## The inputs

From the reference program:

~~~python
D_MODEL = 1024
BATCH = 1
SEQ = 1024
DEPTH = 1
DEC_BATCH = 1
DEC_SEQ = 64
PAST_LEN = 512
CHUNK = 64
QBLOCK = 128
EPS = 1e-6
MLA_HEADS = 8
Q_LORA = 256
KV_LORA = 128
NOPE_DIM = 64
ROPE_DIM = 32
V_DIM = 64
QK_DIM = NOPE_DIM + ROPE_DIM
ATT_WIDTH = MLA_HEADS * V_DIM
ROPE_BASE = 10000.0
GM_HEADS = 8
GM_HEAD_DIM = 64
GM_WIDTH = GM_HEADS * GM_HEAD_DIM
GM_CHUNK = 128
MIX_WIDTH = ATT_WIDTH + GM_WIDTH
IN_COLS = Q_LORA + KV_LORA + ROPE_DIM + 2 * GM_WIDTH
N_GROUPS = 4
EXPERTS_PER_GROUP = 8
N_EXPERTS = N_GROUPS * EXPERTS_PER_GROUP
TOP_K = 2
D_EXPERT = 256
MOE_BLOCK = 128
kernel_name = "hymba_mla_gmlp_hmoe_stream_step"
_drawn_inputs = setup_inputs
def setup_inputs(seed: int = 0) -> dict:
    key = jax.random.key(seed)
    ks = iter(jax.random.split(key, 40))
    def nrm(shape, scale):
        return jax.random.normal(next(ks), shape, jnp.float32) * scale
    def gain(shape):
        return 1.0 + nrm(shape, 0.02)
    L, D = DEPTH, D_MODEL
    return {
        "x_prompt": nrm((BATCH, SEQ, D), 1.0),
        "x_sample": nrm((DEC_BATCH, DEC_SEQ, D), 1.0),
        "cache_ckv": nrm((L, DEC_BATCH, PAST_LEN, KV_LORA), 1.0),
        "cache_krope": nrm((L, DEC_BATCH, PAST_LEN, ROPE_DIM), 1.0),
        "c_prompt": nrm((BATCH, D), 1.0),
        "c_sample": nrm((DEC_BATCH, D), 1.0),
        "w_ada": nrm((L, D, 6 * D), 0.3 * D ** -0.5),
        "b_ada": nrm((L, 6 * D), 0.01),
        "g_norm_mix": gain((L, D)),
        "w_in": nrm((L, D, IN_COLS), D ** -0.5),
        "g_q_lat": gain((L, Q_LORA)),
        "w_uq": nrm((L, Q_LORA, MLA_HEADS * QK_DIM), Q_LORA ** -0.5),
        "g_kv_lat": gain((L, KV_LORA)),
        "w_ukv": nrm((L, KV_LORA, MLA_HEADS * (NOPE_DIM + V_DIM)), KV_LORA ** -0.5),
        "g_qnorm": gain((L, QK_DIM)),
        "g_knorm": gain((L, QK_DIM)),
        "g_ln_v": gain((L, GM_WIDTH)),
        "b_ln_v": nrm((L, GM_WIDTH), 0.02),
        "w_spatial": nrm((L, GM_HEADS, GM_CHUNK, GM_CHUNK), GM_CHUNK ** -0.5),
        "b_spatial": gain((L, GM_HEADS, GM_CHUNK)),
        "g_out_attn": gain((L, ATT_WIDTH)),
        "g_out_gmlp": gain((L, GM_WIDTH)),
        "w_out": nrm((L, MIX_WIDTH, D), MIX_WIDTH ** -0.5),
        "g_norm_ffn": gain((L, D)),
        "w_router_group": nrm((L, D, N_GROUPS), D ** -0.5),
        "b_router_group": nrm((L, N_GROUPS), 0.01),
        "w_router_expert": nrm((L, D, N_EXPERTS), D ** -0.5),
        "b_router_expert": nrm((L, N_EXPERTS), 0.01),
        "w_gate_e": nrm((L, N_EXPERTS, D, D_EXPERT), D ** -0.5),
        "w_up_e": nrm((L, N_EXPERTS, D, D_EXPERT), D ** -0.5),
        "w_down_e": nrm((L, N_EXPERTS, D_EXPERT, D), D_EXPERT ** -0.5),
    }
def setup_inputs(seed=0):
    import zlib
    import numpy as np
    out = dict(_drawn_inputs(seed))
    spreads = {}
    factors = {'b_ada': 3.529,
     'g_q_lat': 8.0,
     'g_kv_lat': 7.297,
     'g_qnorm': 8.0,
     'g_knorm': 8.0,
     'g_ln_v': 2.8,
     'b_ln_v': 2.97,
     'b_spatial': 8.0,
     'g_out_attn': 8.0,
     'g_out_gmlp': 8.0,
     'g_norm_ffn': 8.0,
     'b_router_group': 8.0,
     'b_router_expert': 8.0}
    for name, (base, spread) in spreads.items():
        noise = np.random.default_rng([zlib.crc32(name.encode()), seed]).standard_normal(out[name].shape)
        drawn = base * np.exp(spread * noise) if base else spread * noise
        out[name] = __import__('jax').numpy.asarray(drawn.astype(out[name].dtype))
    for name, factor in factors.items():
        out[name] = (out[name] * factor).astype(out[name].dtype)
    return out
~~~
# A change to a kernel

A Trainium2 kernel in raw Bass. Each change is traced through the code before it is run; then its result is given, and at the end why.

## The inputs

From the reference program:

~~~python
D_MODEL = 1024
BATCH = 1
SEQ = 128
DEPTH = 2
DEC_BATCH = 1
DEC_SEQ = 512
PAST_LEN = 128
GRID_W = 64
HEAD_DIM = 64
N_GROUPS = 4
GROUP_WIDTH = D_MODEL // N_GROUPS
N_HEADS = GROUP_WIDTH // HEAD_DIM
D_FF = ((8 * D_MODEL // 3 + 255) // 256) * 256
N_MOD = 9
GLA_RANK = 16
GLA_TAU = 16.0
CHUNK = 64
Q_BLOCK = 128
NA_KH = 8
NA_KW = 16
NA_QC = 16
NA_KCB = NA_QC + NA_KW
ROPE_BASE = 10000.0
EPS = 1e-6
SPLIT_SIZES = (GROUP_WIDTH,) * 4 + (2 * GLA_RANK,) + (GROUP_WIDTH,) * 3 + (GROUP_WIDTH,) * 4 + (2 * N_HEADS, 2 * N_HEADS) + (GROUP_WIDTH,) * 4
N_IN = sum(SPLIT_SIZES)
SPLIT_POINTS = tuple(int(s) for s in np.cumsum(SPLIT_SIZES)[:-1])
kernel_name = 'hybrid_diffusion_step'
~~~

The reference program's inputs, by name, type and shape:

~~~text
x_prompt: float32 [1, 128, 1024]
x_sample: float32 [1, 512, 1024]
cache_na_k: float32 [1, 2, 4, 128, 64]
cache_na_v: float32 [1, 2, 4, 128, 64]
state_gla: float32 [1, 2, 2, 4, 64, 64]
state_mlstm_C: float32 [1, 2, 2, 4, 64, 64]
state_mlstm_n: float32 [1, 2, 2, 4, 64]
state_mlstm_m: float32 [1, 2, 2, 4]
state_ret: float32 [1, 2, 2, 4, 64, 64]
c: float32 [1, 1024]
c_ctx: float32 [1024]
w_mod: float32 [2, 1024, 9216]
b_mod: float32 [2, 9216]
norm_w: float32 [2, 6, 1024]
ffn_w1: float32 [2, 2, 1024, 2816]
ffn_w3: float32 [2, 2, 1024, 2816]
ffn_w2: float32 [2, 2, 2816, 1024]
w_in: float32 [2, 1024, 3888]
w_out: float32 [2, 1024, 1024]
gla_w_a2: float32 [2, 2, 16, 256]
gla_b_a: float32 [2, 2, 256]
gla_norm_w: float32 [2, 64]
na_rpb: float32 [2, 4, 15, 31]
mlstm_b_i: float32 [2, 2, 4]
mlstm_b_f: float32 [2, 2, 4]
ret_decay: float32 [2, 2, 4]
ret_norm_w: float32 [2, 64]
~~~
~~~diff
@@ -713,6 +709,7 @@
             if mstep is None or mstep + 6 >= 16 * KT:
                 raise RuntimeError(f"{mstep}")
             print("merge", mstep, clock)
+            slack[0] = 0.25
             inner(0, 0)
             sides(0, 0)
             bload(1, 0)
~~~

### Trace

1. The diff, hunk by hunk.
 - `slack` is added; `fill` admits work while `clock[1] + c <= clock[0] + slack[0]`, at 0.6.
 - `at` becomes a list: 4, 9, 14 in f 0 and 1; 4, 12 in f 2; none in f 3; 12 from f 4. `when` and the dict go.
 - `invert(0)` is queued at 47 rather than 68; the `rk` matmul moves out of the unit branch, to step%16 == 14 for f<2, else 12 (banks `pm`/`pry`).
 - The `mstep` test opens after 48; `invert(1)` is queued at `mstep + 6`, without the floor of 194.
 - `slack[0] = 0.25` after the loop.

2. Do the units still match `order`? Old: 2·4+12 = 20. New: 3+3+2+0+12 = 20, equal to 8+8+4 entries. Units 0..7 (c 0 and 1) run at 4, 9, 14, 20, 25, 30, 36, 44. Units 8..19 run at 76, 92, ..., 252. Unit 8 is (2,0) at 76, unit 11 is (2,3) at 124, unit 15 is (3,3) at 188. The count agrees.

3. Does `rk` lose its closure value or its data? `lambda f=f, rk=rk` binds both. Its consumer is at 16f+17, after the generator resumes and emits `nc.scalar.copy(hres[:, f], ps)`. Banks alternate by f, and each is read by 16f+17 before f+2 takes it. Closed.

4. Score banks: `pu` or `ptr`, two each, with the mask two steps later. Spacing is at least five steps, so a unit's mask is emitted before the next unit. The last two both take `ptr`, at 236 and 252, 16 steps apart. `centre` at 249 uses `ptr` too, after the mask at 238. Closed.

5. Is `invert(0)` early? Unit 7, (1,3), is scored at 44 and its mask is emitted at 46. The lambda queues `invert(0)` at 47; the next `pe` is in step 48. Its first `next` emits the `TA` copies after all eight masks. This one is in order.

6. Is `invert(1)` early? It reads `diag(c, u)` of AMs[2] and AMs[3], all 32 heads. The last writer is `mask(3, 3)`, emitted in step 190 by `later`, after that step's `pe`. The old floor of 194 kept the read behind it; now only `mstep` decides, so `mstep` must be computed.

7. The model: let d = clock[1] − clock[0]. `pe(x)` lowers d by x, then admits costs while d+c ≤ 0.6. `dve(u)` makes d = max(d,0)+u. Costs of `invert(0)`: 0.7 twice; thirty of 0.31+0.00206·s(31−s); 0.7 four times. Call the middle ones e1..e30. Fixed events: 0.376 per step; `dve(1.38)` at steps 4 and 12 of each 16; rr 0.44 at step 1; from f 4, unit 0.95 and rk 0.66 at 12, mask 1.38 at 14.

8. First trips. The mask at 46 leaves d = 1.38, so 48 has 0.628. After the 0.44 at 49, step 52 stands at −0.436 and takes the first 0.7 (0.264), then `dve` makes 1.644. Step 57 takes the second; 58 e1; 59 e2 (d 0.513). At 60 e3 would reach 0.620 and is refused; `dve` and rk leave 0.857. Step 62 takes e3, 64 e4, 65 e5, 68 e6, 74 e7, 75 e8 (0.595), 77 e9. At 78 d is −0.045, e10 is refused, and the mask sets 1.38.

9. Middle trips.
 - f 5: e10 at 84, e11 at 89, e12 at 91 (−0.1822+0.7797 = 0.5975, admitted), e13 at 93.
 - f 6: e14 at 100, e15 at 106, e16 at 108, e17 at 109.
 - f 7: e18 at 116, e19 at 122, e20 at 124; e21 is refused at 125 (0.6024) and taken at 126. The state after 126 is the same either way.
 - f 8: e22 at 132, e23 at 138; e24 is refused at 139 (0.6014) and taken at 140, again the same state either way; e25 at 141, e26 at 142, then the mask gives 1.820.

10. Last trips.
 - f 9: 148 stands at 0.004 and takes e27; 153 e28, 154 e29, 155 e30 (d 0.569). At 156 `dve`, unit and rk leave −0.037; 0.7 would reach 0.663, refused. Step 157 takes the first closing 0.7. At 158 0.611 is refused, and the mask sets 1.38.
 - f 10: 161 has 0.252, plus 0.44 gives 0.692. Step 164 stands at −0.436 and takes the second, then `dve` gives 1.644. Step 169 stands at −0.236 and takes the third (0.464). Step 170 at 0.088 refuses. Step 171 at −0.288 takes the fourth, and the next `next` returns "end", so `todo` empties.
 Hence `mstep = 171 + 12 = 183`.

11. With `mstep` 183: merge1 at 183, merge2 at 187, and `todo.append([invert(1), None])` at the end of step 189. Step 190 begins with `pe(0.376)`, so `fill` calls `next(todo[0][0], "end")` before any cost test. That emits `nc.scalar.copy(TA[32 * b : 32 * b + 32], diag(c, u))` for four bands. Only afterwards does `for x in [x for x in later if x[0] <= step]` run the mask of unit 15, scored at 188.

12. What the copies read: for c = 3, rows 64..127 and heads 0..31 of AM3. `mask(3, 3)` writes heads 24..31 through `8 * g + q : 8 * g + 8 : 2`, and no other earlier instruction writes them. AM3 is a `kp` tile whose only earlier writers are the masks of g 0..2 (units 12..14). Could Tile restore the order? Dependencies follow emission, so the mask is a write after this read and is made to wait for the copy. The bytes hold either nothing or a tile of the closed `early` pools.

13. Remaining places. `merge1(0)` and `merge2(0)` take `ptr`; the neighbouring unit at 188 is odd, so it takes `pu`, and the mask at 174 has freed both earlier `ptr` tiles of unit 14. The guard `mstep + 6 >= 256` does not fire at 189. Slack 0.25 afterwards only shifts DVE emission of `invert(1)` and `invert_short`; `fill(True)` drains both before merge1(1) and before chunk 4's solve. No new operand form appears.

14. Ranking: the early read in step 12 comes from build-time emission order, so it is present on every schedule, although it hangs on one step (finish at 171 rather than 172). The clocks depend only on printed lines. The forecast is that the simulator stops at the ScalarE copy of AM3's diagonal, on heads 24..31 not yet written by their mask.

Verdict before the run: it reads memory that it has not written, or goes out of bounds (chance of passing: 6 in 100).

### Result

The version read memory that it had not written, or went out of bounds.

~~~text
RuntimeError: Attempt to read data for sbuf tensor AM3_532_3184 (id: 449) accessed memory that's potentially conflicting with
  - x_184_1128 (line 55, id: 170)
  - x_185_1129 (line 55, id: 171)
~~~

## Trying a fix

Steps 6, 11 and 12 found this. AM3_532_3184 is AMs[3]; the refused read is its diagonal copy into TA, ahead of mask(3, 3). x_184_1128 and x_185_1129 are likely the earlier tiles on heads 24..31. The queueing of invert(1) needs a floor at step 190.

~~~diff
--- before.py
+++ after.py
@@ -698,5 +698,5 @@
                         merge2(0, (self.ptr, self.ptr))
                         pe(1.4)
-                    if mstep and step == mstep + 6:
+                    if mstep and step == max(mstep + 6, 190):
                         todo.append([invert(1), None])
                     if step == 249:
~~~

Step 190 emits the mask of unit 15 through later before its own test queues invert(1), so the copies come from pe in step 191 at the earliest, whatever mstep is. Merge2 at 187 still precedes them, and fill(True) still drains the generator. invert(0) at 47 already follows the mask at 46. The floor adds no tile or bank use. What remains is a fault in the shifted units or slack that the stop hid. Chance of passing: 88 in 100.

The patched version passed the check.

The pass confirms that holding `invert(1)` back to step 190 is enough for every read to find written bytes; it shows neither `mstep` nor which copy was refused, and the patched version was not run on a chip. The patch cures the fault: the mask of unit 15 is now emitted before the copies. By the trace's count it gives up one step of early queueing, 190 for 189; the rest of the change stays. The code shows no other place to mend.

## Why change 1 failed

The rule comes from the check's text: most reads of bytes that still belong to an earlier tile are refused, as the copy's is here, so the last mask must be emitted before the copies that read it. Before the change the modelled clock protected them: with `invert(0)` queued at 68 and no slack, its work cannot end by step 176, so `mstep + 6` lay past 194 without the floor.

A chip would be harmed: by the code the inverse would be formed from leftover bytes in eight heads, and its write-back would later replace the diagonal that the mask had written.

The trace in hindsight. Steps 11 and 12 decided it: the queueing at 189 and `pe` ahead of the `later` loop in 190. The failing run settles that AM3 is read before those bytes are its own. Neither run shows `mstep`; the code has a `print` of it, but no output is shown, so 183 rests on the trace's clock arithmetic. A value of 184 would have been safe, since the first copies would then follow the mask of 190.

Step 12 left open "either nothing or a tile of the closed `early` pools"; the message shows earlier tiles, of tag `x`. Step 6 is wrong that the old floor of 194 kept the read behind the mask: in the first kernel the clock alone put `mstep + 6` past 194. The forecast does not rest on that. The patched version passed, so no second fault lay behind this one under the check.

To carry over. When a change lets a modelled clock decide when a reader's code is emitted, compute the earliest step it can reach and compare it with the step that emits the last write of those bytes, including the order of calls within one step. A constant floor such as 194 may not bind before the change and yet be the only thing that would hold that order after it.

:::::

● **TASK OBJECTIVE**: Each line that contains the string "sets" should be copied from the data above.

● **ANSWER BELOW**:
8. First trips. The mask at 46 leaves d = 1.38, so 48 has 0.628. After the 0.44 at 49, step 52 stands at −0.436 and takes the first 0.7 (0.264), then `dve` makes 1.644. Step 57 takes the second; 58 e1; 59 e2 (d 0.513). At 60 e3 would reach 0.620 and is refused; `dve` and rk leave 0.857. Step 62 takes e3, 64 e4, 65 e5, 68 e6, 74 e7, 75 e8 (0.595), 77 e9. At 78 d is −0.045, e10 is refused, and the mask sets 1.38.
 - f 9: 148 stands at 0.004 and takes e27; 153 e28, 154 e29, 155 e30 (d 0.569). At 156 `dve`, unit and rk leave −0.037; 0.7 would reach 0.663, refused. Step 157 takes the first closing 0.7. At 158 0.611 is refused, and the mask sets 1.38.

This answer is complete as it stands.